═════ Given information
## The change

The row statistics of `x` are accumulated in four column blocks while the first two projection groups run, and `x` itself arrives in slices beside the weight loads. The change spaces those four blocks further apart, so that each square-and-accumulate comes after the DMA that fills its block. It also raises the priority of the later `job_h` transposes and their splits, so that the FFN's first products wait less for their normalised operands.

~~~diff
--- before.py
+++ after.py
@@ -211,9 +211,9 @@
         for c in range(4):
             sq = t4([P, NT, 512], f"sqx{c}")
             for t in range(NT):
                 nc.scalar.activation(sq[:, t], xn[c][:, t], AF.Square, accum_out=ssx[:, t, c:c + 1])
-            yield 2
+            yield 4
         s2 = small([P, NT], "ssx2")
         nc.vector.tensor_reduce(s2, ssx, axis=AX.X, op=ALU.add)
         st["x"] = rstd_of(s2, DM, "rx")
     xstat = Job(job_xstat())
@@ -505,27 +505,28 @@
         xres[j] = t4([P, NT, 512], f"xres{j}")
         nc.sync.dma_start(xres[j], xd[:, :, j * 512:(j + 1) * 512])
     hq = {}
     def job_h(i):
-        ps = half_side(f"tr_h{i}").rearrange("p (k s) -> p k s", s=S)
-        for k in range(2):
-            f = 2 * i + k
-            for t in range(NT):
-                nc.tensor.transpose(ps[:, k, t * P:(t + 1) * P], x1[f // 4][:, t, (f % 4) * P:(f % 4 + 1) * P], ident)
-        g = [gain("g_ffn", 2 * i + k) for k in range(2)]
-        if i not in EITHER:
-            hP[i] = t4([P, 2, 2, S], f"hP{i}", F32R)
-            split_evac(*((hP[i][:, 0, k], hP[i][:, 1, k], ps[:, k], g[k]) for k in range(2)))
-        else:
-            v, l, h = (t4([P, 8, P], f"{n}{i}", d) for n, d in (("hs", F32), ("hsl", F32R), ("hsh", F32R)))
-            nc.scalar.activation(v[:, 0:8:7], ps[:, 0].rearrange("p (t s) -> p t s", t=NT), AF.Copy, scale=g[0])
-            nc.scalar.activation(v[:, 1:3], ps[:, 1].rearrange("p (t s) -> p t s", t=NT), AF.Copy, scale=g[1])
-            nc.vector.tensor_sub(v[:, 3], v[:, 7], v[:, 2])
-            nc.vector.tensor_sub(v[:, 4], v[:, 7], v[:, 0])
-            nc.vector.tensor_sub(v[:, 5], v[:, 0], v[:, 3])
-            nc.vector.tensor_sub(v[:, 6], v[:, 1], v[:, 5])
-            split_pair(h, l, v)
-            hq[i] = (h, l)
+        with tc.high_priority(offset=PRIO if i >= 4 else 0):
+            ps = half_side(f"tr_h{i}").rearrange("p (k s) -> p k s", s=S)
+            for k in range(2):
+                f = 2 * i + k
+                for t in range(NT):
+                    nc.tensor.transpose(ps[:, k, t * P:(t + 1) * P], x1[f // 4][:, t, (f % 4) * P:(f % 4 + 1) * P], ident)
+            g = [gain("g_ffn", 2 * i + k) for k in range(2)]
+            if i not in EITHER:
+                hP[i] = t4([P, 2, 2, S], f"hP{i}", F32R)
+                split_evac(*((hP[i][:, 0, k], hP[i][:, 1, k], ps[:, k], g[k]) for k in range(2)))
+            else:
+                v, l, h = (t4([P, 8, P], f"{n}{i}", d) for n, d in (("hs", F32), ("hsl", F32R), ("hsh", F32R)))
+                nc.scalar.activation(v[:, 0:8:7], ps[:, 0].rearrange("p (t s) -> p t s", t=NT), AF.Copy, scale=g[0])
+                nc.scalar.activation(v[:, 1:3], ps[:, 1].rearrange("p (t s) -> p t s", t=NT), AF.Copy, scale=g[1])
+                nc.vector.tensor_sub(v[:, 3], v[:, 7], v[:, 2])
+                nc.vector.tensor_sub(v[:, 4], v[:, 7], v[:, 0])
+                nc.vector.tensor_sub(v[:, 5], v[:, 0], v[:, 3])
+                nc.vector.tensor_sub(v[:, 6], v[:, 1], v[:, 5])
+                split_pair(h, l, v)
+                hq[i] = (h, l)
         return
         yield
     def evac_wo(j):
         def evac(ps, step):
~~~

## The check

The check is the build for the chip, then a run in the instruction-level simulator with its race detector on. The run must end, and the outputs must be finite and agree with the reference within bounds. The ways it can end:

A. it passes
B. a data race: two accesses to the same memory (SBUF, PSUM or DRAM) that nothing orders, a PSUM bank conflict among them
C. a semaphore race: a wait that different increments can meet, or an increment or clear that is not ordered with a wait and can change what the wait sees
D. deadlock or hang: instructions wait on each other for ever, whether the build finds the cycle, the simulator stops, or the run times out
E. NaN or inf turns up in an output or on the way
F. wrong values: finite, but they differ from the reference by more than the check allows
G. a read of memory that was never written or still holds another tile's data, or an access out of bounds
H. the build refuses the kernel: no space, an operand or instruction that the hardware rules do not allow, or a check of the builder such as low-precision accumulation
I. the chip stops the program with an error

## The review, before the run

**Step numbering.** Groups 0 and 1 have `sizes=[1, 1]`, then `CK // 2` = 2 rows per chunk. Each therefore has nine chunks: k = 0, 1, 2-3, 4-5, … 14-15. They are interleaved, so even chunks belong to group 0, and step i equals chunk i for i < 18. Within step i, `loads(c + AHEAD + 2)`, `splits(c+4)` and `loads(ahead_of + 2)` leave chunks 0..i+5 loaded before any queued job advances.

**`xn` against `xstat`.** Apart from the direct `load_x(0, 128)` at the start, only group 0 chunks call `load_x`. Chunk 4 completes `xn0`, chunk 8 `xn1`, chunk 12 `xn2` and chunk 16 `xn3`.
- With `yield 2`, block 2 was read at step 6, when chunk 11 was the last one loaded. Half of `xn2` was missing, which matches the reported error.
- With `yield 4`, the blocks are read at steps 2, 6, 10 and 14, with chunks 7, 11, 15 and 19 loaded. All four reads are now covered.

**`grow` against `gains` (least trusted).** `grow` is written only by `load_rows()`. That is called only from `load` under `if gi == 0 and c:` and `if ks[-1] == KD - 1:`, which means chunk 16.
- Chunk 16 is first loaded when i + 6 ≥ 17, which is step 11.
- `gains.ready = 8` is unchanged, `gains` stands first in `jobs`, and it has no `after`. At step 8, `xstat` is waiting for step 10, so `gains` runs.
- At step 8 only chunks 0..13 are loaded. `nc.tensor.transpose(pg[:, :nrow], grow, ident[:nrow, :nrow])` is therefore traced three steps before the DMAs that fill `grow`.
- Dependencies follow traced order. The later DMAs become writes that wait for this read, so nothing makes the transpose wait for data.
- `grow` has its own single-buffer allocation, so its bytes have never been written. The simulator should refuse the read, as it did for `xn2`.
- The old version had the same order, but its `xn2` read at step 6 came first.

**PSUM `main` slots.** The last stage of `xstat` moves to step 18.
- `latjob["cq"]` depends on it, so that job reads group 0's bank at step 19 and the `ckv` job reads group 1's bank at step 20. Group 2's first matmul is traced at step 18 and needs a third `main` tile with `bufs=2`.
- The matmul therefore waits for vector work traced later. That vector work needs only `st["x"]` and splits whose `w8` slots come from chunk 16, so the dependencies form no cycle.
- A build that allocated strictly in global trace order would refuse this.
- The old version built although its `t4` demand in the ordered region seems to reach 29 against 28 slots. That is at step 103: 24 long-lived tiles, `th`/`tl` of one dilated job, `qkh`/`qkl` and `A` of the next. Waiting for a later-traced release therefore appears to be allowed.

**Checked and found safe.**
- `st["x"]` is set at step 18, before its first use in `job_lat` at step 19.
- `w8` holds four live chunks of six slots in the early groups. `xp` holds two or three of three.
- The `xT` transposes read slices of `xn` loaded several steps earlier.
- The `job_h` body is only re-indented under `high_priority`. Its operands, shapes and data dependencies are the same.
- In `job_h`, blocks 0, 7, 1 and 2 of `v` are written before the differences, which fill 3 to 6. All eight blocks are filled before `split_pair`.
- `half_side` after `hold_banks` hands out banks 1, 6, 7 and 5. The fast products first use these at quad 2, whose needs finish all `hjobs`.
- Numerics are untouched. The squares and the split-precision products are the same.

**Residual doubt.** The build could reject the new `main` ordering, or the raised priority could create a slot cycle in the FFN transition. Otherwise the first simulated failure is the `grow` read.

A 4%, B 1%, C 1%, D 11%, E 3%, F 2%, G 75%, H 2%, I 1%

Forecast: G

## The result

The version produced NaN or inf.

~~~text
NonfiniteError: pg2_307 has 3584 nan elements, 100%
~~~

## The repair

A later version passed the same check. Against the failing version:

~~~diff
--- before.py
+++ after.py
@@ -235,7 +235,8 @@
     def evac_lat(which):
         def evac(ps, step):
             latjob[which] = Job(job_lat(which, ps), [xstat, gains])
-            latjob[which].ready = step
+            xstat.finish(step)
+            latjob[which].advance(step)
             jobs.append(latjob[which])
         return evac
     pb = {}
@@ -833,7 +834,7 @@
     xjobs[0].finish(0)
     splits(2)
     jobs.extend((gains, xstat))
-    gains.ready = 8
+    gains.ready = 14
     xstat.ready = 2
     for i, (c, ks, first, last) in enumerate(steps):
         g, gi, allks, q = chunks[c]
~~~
══════════
Tally the lines in the records that hold the word "whose". Give only the total.

2